Prompt: Give the number of lines in the data below where the word "backed" appears, and nothing besides.

Provided data:
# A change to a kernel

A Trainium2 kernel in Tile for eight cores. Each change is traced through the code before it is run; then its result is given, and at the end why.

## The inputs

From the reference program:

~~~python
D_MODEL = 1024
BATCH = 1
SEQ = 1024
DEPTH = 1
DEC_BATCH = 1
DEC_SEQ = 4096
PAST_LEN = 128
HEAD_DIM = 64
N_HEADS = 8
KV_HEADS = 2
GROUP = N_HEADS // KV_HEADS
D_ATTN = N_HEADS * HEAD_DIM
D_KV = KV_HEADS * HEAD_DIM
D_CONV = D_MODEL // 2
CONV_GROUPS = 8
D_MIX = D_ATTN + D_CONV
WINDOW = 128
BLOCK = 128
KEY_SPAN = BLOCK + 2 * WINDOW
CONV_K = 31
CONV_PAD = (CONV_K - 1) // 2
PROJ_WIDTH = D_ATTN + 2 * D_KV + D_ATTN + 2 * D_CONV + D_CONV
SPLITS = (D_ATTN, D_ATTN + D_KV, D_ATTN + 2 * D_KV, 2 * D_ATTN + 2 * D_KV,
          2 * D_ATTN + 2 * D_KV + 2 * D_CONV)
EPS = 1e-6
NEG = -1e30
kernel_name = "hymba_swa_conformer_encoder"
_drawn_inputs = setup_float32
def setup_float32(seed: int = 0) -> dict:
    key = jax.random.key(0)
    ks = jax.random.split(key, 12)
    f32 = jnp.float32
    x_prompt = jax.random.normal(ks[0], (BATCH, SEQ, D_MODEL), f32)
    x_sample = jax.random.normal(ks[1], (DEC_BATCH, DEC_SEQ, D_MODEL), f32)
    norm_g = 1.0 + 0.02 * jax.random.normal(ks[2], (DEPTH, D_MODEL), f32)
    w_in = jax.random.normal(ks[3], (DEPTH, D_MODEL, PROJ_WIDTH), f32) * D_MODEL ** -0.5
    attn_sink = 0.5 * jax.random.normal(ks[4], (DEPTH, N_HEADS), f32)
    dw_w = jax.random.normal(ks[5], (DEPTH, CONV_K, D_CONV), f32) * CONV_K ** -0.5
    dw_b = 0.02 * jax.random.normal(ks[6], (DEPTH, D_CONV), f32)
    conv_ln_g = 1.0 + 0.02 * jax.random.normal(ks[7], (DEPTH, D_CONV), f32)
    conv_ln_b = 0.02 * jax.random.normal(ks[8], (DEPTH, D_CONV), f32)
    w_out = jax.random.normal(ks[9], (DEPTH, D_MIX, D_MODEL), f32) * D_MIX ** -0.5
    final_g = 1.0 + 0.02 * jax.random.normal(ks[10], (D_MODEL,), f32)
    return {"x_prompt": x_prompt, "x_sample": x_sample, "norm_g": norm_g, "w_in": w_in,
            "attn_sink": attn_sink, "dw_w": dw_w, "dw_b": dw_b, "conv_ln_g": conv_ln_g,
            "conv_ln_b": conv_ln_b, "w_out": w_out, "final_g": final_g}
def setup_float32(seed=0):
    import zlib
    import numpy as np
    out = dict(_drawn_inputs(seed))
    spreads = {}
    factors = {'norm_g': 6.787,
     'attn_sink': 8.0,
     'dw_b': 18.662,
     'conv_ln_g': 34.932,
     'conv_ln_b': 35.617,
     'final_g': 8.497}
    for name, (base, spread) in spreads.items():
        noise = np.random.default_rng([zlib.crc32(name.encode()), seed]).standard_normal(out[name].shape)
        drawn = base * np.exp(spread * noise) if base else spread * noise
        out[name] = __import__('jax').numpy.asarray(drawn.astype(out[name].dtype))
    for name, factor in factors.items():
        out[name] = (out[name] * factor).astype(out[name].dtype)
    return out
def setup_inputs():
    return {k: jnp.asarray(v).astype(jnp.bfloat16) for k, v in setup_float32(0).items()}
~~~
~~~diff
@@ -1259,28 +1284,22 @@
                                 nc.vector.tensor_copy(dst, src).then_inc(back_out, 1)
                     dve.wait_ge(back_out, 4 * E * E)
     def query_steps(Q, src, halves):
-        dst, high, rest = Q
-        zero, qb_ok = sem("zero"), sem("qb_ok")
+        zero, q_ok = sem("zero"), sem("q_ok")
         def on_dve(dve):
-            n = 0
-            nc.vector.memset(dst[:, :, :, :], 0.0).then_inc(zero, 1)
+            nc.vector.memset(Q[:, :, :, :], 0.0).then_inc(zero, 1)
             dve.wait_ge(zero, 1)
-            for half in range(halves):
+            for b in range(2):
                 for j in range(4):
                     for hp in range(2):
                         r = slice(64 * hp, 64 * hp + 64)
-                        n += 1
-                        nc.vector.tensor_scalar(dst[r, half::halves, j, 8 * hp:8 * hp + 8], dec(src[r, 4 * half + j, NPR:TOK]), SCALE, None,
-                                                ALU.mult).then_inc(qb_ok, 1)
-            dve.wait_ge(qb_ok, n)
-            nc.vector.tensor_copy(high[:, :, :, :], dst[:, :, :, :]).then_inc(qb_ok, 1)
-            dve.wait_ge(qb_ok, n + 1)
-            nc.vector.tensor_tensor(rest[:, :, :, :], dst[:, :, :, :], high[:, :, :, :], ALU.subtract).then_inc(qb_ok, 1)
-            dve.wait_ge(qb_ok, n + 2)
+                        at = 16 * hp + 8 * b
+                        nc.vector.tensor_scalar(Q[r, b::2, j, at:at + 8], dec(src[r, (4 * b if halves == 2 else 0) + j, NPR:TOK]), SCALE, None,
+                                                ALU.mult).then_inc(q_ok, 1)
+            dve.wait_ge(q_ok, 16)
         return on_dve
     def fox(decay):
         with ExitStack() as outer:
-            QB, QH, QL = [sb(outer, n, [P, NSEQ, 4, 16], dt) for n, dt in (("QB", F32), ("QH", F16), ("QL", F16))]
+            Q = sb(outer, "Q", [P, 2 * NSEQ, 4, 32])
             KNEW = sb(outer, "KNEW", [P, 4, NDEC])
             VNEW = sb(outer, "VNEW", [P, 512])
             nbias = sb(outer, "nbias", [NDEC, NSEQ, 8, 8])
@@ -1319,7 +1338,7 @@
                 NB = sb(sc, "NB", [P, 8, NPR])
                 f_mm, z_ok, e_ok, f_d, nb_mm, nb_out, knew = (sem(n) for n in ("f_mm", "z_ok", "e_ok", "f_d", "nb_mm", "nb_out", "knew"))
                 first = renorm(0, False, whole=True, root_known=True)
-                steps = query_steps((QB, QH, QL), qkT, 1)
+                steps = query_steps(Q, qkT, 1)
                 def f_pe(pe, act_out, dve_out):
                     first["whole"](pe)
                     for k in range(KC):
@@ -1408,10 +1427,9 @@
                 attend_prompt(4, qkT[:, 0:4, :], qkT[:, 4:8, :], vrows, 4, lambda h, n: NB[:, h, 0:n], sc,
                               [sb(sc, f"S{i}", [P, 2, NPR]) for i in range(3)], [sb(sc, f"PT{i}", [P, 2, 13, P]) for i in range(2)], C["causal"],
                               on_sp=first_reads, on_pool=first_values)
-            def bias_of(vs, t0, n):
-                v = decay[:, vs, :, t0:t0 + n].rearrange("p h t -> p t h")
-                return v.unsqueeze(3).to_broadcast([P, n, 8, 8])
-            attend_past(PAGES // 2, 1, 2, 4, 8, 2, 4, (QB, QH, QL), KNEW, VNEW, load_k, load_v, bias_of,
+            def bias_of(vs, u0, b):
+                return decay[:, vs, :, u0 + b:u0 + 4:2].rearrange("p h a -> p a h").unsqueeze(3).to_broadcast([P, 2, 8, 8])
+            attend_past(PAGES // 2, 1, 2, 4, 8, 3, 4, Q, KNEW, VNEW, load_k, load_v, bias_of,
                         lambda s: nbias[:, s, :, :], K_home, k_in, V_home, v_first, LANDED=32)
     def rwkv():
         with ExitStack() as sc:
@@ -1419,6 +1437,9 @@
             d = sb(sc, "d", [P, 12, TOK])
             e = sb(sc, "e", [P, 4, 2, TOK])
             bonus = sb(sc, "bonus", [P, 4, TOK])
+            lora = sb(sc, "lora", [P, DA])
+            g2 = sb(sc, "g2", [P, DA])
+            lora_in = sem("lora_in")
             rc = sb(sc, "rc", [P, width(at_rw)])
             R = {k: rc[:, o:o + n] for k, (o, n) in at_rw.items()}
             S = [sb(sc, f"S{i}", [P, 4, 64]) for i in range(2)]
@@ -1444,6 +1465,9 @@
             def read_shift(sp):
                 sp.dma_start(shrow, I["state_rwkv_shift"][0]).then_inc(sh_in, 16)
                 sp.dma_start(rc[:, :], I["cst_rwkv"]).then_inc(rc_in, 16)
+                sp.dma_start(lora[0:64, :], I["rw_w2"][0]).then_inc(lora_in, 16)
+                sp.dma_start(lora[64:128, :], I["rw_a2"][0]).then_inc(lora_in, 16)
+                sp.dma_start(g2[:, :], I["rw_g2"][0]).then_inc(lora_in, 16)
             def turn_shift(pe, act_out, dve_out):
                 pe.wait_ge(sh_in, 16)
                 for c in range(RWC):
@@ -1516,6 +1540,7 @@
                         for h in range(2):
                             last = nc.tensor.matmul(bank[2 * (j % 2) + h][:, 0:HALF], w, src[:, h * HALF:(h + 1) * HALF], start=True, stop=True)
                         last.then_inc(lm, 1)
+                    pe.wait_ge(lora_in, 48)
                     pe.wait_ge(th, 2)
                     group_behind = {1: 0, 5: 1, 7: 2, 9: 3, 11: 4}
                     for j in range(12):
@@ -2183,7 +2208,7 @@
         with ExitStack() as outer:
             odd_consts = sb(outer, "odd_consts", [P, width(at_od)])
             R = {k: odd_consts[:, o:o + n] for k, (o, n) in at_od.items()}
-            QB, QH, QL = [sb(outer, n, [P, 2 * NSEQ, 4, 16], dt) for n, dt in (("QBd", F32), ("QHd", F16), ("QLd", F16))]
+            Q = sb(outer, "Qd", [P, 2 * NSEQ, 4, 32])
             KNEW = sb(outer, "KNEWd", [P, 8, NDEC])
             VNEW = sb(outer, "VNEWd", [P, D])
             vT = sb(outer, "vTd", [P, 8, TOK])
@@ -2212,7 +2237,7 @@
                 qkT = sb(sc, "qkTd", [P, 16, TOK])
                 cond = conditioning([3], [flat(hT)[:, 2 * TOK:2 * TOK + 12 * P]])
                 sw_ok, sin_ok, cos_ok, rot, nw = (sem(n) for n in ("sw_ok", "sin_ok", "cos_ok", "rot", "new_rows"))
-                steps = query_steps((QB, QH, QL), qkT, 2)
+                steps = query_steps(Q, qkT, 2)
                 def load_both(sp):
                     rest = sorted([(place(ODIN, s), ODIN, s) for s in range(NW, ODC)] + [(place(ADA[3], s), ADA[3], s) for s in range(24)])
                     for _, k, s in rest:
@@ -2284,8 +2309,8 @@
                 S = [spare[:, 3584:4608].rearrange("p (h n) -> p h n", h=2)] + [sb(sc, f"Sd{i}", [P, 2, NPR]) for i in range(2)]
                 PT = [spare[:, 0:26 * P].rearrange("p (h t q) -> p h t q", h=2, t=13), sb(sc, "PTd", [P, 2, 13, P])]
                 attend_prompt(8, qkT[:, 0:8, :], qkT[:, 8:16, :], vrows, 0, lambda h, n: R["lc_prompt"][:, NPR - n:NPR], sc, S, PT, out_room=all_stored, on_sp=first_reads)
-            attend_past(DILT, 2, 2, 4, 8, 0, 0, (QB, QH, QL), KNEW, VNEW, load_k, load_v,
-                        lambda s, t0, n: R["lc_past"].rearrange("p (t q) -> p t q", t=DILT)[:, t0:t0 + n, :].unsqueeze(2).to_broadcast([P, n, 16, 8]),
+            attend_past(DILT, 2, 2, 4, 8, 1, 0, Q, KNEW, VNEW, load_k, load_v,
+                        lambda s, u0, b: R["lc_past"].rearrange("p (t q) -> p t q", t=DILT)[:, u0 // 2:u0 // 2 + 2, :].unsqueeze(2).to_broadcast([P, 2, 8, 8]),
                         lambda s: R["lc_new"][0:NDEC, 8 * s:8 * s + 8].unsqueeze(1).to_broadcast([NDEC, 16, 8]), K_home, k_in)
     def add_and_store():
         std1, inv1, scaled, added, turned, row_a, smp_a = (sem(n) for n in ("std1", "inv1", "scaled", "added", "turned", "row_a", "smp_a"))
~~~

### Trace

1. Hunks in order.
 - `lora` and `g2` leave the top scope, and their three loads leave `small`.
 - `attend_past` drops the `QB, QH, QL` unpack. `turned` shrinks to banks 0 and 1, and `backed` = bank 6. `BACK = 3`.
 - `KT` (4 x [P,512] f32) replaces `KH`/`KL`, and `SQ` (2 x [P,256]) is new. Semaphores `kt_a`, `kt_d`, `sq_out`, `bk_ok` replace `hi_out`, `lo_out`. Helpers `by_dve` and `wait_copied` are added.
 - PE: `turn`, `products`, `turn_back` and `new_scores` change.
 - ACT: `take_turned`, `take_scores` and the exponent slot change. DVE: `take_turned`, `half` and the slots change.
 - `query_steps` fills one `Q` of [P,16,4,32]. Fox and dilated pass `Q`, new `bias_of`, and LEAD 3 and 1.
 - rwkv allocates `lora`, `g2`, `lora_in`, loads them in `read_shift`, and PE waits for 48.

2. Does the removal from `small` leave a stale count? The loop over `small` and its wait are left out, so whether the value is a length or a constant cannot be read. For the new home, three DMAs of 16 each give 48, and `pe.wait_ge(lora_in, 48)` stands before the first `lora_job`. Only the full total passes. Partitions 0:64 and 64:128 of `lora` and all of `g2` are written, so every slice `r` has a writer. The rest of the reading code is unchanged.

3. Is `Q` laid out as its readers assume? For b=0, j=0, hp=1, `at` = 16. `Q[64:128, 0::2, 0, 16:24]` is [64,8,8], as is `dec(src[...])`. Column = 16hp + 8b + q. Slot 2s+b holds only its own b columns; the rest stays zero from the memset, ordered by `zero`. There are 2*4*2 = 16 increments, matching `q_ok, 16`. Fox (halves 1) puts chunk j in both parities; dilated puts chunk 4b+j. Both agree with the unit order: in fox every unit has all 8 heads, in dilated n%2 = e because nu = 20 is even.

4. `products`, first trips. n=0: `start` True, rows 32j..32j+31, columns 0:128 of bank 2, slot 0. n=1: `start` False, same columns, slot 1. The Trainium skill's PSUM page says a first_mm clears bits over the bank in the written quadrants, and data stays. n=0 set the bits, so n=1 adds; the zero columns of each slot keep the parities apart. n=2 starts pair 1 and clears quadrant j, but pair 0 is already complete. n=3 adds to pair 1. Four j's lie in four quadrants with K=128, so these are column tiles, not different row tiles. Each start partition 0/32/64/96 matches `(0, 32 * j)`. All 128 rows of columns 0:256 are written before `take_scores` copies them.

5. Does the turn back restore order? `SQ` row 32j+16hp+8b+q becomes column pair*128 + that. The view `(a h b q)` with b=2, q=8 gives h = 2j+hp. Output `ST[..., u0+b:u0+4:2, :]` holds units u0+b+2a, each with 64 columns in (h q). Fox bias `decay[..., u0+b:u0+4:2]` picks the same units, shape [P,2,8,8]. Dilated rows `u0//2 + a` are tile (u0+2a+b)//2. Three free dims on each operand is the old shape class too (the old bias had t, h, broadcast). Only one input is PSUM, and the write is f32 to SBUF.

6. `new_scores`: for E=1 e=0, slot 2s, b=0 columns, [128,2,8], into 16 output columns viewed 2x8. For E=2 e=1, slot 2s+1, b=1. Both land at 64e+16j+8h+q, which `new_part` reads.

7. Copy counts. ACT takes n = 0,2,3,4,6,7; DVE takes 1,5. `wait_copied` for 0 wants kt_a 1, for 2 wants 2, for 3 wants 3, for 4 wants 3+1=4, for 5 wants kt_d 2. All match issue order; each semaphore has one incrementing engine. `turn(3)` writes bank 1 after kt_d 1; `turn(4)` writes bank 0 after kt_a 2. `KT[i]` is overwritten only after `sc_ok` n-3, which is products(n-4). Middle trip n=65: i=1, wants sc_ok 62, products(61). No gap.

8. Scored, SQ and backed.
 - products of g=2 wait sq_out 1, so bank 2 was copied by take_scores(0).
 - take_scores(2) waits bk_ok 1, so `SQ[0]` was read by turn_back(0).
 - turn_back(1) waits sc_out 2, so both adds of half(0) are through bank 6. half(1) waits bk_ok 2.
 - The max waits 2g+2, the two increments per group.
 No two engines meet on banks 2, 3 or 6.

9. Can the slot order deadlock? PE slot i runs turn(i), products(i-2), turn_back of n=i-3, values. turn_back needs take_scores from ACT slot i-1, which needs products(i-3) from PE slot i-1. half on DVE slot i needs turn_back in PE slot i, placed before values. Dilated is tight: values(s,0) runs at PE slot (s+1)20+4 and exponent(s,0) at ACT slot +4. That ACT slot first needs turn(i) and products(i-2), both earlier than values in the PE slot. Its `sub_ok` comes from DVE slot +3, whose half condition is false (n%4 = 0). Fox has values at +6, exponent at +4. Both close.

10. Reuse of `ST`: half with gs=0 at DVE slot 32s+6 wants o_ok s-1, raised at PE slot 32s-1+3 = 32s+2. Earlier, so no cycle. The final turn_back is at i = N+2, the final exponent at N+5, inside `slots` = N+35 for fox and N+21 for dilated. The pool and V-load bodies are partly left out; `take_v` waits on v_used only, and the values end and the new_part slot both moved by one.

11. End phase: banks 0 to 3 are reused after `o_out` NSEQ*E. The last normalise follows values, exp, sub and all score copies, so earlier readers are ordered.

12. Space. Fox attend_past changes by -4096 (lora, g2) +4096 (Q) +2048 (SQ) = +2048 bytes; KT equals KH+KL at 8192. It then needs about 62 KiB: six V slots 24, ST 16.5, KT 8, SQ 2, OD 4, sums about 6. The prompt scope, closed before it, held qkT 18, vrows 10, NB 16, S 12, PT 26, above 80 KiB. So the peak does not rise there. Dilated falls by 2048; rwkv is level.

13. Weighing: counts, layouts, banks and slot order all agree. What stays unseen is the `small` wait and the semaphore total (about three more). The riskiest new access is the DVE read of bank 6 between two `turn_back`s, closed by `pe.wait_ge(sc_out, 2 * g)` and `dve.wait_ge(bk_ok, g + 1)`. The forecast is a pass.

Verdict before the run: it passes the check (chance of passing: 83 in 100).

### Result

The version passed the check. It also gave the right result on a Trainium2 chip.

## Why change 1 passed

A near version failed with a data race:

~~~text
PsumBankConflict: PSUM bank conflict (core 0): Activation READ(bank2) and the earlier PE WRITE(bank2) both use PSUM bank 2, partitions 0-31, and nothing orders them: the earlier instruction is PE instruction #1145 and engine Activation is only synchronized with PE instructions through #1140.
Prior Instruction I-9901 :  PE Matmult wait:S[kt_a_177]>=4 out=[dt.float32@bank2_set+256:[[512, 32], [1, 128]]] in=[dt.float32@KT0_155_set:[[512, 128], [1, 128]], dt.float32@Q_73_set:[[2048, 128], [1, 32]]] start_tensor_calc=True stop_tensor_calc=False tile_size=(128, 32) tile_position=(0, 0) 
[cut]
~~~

Written response: 2